══ Supplied records
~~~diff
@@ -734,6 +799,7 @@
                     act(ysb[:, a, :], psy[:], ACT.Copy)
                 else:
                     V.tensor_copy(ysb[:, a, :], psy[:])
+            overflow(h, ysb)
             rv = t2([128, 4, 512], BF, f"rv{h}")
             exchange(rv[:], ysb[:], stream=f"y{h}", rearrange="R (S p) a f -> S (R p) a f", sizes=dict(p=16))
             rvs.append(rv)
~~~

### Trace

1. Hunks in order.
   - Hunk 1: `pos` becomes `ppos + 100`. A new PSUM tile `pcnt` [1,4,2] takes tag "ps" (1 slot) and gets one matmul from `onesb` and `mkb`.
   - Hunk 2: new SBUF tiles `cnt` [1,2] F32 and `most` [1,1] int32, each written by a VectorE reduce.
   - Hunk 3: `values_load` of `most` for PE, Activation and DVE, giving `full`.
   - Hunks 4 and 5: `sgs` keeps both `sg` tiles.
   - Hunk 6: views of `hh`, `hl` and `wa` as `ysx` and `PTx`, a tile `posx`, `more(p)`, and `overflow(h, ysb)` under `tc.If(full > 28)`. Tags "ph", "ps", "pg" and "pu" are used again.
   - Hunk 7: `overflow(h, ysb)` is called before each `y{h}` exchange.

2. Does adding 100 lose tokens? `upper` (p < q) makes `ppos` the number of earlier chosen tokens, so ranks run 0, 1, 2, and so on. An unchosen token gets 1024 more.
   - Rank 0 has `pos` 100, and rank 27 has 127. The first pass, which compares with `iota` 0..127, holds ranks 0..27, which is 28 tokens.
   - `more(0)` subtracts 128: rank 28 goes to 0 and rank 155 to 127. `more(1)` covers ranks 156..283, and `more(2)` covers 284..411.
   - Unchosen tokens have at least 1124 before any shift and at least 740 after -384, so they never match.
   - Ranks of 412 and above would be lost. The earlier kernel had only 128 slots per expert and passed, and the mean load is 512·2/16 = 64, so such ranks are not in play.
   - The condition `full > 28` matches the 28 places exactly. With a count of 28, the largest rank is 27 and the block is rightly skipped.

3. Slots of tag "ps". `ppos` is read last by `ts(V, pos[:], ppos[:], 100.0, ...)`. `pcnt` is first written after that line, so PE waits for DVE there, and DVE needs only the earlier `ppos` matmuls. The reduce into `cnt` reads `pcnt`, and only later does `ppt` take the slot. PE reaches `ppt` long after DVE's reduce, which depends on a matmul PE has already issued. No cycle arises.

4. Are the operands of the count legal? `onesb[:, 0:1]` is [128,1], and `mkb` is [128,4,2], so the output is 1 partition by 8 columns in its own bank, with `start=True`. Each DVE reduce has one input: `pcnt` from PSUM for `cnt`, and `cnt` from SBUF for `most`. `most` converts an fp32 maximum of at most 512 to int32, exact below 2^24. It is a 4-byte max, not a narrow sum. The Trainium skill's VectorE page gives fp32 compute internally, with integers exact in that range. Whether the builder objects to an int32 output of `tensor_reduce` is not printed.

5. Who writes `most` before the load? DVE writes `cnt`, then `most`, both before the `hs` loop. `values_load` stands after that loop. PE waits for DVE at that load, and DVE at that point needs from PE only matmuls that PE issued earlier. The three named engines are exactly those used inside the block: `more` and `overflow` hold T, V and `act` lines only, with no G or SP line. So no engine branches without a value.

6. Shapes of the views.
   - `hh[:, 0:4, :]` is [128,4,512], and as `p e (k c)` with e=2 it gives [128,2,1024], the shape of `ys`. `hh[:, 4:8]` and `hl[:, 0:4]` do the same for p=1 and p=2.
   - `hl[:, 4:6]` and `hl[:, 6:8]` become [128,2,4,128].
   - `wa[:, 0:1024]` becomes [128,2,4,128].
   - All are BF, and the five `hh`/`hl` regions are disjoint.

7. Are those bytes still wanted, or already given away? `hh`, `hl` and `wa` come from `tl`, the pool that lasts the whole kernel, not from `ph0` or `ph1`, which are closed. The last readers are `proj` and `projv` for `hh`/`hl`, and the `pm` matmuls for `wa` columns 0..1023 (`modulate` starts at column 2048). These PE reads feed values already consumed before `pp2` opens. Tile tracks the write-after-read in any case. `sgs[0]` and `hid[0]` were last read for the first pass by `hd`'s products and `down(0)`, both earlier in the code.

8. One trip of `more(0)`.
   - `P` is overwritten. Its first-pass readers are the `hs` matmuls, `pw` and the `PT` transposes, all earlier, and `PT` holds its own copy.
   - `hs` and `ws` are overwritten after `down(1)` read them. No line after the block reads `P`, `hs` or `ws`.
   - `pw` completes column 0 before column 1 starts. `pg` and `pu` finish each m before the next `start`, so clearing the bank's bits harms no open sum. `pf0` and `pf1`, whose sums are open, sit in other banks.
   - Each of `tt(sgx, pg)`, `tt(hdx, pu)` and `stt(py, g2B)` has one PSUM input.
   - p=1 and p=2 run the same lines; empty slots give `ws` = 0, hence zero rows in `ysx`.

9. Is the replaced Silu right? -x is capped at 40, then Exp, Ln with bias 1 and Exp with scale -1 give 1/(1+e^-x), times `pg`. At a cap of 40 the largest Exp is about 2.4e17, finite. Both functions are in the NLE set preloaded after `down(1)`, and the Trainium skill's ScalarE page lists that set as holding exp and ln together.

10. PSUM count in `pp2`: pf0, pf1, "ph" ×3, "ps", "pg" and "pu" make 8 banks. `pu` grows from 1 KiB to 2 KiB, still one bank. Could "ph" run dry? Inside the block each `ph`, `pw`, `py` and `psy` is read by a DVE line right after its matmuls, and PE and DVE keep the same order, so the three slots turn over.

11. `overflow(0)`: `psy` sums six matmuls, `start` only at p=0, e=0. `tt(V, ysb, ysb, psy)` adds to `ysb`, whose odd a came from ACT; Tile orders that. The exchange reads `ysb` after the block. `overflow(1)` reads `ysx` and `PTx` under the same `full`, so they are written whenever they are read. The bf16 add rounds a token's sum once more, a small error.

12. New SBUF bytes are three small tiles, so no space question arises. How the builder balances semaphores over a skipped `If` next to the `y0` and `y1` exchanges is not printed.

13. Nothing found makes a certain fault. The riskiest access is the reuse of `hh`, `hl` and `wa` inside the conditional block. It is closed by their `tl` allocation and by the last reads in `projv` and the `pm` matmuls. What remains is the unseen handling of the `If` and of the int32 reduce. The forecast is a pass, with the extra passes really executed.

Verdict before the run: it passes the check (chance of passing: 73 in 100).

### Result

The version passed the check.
════
» **Directions**
Only one thing is wanted in reply: the number of lines in the entries that hold the string "skipped".

» **Result of this task**
2